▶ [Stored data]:

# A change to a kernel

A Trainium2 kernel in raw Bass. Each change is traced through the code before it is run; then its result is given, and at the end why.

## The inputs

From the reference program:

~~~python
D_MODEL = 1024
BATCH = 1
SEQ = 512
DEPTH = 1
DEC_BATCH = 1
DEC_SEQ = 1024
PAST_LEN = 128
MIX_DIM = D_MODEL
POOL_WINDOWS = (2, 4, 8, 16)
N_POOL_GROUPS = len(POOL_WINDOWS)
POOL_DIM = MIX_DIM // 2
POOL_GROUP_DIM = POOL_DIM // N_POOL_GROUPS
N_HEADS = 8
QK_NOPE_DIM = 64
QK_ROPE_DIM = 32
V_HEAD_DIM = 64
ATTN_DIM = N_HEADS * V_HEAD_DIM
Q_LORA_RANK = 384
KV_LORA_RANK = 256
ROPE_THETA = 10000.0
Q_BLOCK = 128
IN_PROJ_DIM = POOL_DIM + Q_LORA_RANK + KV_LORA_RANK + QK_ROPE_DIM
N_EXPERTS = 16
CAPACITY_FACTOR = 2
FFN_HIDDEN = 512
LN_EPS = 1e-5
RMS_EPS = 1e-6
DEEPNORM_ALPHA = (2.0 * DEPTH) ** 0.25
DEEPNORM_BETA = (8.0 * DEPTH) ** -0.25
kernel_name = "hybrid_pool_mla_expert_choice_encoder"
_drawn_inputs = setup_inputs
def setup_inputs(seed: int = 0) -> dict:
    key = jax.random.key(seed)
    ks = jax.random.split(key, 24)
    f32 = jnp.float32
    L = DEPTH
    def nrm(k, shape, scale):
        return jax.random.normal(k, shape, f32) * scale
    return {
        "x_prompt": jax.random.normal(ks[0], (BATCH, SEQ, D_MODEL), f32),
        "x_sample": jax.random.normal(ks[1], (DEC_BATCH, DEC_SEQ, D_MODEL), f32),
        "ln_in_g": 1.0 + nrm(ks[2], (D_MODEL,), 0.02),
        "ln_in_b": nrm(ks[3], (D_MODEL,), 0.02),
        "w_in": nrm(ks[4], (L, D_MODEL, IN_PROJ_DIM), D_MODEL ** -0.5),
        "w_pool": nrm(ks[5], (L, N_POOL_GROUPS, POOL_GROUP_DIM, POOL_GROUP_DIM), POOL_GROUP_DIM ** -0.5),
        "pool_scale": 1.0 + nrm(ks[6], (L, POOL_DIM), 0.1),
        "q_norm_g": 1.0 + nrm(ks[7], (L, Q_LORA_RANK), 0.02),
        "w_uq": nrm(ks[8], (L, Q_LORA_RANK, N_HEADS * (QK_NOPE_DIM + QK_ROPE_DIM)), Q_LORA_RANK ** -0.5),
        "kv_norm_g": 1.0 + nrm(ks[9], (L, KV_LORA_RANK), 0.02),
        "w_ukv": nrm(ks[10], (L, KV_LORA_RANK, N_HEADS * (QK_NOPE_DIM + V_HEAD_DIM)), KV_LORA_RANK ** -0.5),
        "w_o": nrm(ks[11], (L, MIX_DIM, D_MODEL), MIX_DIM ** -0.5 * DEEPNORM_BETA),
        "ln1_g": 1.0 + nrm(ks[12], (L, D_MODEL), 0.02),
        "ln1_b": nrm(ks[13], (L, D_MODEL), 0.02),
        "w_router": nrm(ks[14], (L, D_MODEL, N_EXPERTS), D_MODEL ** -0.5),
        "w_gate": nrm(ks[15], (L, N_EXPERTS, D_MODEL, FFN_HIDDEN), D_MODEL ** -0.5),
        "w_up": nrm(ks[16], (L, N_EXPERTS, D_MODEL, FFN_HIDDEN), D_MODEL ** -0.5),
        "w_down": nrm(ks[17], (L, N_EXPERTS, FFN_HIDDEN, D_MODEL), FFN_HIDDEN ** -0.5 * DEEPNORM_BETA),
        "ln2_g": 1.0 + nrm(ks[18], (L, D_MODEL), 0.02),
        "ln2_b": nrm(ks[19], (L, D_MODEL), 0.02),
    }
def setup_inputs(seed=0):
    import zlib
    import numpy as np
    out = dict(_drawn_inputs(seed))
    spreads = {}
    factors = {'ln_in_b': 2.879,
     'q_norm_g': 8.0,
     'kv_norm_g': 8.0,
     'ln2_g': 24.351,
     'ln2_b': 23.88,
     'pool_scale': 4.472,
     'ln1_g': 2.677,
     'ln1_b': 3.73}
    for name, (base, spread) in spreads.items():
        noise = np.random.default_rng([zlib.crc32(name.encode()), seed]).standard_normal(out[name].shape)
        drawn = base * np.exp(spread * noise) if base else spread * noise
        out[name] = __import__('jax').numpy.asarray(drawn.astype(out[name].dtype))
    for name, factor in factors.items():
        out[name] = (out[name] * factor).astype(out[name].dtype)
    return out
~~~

...

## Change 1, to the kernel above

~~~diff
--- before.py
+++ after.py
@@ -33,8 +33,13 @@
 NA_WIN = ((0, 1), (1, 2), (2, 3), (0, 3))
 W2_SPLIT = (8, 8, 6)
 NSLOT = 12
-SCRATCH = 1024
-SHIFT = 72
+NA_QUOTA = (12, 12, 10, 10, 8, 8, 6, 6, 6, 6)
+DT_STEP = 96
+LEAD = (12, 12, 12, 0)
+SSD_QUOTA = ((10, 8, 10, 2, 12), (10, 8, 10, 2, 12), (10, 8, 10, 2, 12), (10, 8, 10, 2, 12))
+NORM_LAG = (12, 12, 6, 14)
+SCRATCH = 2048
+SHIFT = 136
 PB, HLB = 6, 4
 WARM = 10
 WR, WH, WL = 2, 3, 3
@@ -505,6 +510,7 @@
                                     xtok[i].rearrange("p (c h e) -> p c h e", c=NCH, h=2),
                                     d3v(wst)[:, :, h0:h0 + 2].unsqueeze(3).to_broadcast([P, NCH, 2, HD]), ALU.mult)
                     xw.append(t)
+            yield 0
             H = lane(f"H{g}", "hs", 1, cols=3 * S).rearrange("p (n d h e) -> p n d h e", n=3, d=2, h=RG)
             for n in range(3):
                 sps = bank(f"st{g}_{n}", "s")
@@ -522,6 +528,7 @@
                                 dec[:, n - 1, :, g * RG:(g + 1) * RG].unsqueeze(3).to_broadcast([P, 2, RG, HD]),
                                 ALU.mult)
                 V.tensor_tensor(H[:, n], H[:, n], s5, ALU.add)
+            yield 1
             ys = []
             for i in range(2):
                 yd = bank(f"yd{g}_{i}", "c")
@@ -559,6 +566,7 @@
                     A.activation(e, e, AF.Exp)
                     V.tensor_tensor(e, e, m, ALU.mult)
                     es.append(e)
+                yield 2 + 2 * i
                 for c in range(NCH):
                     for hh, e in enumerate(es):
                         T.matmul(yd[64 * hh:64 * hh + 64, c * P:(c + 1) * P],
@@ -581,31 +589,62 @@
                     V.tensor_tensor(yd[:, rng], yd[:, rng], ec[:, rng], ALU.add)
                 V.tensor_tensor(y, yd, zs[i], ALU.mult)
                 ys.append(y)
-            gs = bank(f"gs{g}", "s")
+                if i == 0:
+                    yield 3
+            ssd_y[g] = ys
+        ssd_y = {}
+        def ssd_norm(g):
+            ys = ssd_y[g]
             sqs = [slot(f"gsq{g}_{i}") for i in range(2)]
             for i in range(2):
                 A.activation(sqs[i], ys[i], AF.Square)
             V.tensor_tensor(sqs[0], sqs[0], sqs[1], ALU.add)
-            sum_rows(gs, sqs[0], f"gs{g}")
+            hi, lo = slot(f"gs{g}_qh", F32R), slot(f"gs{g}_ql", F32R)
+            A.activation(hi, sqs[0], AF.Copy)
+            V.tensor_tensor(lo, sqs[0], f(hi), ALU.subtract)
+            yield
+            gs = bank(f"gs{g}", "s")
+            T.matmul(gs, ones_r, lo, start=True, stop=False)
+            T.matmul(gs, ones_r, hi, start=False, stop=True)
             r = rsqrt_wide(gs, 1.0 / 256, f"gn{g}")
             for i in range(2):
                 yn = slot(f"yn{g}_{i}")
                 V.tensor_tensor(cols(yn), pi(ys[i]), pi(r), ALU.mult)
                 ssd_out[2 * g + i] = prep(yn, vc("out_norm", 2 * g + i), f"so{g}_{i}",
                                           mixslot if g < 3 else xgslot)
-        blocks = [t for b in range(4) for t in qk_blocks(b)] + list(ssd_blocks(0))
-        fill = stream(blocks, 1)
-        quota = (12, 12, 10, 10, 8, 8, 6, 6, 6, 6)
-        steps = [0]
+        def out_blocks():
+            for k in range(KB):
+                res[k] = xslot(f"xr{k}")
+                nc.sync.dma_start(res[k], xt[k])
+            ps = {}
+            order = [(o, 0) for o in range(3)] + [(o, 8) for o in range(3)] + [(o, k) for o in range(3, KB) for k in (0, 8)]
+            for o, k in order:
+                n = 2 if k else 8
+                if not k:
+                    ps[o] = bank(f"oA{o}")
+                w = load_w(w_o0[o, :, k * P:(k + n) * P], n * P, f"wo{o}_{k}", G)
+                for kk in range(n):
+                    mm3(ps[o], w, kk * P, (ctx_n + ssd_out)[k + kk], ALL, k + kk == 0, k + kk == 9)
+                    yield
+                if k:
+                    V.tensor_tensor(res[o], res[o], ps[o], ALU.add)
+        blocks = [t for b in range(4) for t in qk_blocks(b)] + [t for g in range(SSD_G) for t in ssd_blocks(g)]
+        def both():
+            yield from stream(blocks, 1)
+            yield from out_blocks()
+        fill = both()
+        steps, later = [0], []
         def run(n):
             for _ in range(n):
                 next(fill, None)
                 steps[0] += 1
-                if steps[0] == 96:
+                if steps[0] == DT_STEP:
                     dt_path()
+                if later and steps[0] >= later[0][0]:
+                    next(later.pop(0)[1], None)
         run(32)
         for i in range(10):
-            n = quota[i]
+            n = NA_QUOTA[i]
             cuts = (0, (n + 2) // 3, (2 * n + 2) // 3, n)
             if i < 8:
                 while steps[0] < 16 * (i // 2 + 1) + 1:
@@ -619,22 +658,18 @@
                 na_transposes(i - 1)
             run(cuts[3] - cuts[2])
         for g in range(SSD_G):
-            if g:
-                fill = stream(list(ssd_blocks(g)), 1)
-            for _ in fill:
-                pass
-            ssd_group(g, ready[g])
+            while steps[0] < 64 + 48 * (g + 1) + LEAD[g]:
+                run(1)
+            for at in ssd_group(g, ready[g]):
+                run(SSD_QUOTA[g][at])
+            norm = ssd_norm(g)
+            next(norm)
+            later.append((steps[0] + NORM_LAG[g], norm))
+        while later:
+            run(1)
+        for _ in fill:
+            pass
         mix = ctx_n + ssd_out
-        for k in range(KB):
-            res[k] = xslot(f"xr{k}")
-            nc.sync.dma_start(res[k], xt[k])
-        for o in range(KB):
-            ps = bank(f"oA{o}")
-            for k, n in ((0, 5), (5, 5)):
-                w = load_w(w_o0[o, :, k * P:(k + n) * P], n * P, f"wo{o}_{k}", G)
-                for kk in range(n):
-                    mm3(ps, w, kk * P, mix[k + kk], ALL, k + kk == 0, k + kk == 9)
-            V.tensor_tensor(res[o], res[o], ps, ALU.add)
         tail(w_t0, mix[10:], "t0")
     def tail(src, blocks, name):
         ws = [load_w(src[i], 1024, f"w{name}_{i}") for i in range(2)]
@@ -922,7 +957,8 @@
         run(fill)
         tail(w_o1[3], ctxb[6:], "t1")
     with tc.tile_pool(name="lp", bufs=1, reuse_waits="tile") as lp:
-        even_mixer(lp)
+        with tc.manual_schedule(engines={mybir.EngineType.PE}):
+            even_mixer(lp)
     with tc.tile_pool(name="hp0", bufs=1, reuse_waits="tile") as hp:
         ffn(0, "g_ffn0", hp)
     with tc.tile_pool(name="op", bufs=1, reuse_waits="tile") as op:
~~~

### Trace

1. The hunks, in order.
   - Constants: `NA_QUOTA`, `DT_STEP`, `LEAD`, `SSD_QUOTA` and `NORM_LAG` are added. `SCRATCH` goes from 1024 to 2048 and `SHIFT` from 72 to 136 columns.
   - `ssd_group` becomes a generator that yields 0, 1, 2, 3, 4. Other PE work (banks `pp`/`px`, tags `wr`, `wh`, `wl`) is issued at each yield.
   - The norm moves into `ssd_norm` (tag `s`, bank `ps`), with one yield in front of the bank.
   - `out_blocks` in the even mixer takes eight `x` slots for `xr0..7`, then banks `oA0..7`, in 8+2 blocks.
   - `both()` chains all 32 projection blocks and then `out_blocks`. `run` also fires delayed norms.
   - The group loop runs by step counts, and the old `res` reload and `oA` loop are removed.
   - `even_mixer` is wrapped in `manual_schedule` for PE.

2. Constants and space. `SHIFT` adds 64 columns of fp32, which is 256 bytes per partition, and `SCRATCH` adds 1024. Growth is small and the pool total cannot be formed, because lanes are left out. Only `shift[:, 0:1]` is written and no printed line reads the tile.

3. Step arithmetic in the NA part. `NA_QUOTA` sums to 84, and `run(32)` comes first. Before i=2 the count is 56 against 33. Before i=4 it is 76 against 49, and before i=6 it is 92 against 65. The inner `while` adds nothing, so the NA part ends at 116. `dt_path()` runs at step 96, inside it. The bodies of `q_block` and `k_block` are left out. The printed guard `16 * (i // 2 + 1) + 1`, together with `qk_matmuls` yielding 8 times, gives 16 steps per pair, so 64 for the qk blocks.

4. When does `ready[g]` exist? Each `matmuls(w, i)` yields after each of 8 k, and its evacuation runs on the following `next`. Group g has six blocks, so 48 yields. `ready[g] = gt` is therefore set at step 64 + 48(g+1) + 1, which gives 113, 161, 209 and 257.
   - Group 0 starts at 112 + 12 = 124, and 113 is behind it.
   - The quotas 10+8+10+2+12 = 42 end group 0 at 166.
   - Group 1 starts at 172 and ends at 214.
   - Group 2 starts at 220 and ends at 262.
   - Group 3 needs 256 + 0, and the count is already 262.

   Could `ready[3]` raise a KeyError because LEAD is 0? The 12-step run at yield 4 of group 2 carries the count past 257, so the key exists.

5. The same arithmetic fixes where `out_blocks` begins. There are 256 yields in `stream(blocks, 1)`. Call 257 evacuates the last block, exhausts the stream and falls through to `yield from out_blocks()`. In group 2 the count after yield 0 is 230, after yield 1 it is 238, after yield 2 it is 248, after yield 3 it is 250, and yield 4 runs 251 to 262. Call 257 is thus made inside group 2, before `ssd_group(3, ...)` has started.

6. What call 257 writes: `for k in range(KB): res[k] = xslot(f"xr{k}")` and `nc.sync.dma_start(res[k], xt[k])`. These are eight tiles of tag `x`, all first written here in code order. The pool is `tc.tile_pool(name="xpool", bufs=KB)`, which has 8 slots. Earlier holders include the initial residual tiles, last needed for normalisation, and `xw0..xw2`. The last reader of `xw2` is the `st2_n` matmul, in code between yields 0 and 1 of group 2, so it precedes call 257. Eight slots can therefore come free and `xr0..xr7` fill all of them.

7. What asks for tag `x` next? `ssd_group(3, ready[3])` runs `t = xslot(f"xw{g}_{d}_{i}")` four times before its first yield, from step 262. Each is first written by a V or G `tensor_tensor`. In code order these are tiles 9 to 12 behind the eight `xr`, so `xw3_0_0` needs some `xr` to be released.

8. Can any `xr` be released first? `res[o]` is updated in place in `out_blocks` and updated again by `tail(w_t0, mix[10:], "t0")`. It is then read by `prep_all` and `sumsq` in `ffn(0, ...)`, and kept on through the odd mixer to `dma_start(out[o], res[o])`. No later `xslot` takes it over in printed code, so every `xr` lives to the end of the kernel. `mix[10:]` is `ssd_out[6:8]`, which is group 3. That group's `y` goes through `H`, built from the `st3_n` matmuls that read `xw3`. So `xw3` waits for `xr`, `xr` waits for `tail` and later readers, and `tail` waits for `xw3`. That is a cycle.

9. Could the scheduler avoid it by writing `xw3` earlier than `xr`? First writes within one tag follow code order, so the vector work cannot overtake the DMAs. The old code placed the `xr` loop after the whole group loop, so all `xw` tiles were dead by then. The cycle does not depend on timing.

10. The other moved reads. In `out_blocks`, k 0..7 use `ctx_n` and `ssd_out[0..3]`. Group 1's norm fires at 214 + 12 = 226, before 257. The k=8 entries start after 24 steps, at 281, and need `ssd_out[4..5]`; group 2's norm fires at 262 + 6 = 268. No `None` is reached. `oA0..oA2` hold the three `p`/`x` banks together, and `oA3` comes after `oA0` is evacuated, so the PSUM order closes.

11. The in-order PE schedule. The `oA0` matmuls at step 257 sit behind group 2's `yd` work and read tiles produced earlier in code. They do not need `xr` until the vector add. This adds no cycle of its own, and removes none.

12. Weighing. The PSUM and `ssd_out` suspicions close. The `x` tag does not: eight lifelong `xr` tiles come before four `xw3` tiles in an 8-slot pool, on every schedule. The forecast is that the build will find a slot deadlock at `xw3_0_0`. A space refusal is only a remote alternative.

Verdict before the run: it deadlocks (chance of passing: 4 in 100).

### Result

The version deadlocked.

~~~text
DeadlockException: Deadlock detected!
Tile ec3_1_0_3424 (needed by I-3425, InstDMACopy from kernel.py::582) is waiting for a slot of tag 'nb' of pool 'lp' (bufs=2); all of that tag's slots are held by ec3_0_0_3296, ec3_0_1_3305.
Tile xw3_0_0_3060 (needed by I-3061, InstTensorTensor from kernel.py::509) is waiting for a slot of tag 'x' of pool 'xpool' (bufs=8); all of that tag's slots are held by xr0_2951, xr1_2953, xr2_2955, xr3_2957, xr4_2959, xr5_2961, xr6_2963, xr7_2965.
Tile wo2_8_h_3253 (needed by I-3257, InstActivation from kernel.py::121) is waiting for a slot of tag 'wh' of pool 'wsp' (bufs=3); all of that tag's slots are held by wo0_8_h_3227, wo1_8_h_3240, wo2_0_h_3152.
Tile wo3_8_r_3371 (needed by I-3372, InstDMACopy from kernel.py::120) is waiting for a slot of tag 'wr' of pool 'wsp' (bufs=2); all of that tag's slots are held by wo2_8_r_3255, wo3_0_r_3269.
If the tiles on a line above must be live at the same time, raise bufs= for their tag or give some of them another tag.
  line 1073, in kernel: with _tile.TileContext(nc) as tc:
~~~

...

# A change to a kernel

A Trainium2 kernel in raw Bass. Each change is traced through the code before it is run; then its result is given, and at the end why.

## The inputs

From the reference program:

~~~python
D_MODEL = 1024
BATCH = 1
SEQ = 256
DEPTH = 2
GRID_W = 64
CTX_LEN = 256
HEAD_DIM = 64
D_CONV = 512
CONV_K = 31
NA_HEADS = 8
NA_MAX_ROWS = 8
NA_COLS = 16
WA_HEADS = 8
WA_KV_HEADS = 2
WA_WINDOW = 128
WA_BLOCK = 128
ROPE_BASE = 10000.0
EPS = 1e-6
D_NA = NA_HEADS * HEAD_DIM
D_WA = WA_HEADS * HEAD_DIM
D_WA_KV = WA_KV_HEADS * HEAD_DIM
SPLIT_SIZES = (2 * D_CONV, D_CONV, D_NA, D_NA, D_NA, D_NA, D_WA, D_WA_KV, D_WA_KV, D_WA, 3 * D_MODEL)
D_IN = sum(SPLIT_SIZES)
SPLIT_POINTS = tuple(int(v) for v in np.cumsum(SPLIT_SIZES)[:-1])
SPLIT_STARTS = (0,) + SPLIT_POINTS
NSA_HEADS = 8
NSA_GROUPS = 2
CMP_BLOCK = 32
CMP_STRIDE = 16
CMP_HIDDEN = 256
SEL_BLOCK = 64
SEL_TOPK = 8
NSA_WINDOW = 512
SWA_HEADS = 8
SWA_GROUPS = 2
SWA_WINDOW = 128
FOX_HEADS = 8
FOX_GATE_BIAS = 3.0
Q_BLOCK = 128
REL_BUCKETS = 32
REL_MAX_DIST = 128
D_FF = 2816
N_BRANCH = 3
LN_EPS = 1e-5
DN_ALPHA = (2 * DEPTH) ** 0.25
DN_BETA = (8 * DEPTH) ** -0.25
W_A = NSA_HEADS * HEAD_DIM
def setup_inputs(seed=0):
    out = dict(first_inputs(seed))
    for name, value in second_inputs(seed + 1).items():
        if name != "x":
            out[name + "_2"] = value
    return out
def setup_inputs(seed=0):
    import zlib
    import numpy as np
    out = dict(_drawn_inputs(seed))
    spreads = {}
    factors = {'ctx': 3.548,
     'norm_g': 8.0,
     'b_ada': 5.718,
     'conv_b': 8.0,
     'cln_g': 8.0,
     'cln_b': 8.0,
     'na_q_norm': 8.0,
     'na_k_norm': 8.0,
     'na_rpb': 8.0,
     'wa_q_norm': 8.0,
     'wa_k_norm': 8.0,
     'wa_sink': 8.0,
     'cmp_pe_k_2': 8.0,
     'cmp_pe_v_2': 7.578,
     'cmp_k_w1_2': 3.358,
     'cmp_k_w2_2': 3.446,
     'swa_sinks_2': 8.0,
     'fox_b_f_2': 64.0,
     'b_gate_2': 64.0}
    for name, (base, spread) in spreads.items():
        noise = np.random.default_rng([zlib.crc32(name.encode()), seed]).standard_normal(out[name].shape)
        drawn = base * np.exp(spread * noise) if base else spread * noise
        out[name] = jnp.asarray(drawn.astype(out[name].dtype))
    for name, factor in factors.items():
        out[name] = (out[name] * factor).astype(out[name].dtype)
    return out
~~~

▶ [Work to be completed]:
Please return only the lines above, starting at the line that has "(L, KV_LORA_RANK, N_HEADS" and ending at the line that has "FFN_HIDDEN, D_MODEL), FFN_HIDDEN", keeping both and leaving each one unchanged.

▶ [The answer]:
        "w_ukv": nrm(ks[10], (L, KV_LORA_RANK, N_HEADS * (QK_NOPE_DIM + V_HEAD_DIM)), KV_LORA_RANK ** -0.5),
        "w_o": nrm(ks[11], (L, MIX_DIM, D_MODEL), MIX_DIM ** -0.5 * DEEPNORM_BETA),
        "ln1_g": 1.0 + nrm(ks[12], (L, D_MODEL), 0.02),
        "ln1_b": nrm(ks[13], (L, D_MODEL), 0.02),
        "w_router": nrm(ks[14], (L, D_MODEL, N_EXPERTS), D_MODEL ** -0.5),
        "w_gate": nrm(ks[15], (L, N_EXPERTS, D_MODEL, FFN_HIDDEN), D_MODEL ** -0.5),
        "w_up": nrm(ks[16], (L, N_EXPERTS, D_MODEL, FFN_HIDDEN), D_MODEL ** -0.5),
        "w_down": nrm(ks[17], (L, N_EXPERTS, FFN_HIDDEN, D_MODEL), FFN_HIDDEN ** -0.5 * DEEPNORM_BETA),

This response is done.